**Problem description**. Below this line is a set of entries; quote exactly the lines from the line that contains "normalise 1's reciprocal?" to the line that contains "13. The next", both lines included.

**Supplied records**.
────────────────

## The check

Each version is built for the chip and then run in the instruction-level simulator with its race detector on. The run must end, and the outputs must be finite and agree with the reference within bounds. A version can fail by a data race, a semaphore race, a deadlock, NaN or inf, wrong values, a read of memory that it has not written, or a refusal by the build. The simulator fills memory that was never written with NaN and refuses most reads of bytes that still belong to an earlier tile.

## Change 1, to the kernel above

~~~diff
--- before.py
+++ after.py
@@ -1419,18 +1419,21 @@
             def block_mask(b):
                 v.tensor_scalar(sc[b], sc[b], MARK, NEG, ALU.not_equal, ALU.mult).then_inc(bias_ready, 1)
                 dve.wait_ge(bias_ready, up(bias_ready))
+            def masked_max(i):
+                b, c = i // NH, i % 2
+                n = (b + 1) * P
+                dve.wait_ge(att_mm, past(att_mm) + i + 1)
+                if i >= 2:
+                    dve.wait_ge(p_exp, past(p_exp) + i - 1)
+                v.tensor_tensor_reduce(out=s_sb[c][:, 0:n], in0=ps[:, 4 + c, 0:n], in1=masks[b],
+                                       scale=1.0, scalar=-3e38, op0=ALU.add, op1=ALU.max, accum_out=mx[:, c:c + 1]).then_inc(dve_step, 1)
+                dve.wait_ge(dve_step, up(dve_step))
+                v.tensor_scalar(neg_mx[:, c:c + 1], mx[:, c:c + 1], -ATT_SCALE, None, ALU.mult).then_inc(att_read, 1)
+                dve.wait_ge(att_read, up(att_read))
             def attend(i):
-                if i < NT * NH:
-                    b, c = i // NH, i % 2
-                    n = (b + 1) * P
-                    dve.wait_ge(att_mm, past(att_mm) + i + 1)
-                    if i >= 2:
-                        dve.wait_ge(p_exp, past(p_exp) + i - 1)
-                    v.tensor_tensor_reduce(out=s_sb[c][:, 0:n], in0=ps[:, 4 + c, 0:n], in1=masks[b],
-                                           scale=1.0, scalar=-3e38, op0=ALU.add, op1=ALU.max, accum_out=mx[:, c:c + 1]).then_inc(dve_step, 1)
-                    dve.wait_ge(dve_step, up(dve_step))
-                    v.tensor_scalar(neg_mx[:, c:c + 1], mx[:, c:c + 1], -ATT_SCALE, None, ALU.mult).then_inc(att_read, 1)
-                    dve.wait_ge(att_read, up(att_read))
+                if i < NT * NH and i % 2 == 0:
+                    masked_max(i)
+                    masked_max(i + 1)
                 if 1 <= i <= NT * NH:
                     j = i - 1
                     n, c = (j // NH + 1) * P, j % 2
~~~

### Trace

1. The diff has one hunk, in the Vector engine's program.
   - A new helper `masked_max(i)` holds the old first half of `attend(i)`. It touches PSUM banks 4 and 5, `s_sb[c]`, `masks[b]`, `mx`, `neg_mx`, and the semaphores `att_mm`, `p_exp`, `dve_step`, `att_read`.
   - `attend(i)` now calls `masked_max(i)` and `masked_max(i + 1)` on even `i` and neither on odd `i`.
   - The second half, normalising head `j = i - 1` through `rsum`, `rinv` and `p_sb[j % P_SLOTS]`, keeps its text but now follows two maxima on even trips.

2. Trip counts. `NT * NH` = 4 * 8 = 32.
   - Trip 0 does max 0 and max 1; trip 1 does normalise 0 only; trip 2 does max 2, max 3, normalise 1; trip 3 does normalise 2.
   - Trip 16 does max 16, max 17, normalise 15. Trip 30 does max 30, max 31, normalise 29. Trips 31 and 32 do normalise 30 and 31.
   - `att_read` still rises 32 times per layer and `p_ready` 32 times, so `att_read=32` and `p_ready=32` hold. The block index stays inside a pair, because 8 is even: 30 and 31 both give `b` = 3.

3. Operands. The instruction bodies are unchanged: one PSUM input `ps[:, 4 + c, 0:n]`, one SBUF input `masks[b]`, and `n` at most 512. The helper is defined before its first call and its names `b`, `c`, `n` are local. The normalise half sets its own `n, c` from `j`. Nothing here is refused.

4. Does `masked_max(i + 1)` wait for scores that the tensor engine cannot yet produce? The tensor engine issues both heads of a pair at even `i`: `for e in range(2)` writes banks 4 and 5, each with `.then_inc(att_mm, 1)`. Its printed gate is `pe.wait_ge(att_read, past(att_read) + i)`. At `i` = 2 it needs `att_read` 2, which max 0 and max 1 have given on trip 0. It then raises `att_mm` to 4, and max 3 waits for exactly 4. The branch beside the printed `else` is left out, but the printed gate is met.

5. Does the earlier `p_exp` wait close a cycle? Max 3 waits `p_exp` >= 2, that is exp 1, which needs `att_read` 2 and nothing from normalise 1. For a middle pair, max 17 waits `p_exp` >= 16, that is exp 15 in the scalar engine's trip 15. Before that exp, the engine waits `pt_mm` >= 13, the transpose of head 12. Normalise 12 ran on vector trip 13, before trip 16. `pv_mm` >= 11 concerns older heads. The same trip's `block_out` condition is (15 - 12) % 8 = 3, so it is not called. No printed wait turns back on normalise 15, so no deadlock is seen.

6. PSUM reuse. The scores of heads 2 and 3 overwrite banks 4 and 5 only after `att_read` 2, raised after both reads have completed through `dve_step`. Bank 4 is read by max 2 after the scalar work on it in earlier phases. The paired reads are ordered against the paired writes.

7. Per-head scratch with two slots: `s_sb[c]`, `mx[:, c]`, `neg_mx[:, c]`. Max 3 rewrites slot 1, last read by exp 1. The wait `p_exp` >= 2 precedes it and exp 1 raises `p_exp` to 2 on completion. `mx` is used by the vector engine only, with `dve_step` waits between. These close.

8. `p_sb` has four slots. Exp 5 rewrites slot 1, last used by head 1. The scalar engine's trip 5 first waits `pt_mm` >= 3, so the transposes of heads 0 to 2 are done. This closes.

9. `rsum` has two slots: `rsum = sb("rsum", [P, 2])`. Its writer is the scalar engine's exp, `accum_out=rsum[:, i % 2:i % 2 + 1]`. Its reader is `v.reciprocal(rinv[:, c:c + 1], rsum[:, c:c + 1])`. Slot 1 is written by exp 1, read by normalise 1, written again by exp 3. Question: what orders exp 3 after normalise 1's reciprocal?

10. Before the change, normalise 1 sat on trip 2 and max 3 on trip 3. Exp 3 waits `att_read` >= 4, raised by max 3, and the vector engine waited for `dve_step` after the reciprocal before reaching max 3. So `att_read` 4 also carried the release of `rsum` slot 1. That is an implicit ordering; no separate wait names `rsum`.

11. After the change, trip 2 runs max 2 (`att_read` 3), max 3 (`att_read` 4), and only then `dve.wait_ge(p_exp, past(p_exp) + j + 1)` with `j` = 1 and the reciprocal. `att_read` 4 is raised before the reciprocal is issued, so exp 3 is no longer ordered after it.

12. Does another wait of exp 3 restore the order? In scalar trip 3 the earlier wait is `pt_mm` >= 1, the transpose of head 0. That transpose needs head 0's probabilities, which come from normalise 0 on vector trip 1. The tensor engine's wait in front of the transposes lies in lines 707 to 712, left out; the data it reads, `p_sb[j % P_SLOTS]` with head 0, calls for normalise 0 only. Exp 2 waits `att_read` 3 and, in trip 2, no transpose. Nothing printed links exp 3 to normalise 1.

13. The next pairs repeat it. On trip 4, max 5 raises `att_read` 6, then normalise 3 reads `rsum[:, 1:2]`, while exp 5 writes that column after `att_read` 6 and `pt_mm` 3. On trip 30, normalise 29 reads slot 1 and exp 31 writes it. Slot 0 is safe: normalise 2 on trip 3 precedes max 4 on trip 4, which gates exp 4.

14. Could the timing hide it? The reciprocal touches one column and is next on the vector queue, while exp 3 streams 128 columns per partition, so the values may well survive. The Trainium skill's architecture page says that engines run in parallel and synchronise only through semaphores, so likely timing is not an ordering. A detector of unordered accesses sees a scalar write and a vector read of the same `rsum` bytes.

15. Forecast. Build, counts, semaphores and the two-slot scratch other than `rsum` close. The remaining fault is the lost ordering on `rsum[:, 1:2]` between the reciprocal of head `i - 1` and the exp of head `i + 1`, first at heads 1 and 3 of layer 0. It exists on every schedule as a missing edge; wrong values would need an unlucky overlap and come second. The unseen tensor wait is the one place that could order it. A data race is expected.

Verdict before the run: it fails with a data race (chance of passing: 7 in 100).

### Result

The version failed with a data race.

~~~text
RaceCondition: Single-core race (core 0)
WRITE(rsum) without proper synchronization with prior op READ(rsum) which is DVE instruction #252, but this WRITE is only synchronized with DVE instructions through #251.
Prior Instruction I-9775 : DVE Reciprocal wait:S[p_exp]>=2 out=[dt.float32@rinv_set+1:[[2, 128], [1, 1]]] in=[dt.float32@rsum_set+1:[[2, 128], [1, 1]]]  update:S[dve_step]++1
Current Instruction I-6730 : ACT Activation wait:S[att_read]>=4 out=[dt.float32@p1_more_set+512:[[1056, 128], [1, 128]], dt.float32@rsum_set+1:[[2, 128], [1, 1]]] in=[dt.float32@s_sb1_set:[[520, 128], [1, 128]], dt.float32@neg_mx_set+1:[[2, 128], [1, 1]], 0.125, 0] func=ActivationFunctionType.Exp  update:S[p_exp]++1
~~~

────────────────

**Solved problem**.
9. `rsum` has two slots: `rsum = sb("rsum", [P, 2])`. Its writer is the scalar engine's exp, `accum_out=rsum[:, i % 2:i % 2 + 1]`. Its reader is `v.reciprocal(rinv[:, c:c + 1], rsum[:, c:c + 1])`. Slot 1 is written by exp 1, read by normalise 1, written again by exp 3. Question: what orders exp 3 after normalise 1's reciprocal?

10. Before the change, normalise 1 sat on trip 2 and max 3 on trip 3. Exp 3 waits `att_read` >= 4, raised by max 3, and the vector engine waited for `dve_step` after the reciprocal before reaching max 3. So `att_read` 4 also carried the release of `rsum` slot 1. That is an implicit ordering; no separate wait names `rsum`.

11. After the change, trip 2 runs max 2 (`att_read` 3), max 3 (`att_read` 4), and only then `dve.wait_ge(p_exp, past(p_exp) + j + 1)` with `j` = 1 and the reciprocal. `att_read` 4 is raised before the reciprocal is issued, so exp 3 is no longer ordered after it.

12. Does another wait of exp 3 restore the order? In scalar trip 3 the earlier wait is `pt_mm` >= 1, the transpose of head 0. That transpose needs head 0's probabilities, which come from normalise 0 on vector trip 1. The tensor engine's wait in front of the transposes lies in lines 707 to 712, left out; the data it reads, `p_sb[j % P_SLOTS]` with head 0, calls for normalise 0 only. Exp 2 waits `att_read` 3 and, in trip 2, no transpose. Nothing printed links exp 3 to normalise 1.

13. The next pairs repeat it. On trip 4, max 5 raises `att_read` 6, then normalise 3 reads `rsum[:, 1:2]`, while exp 5 writes that column after `att_read` 6 and `pt_mm` 3. On trip 30, normalise 29 reads slot 1 and exp 31 writes it. Slot 0 is safe: normalise 2 on trip 3 precedes max 4 on trip 4, which gates exp 4.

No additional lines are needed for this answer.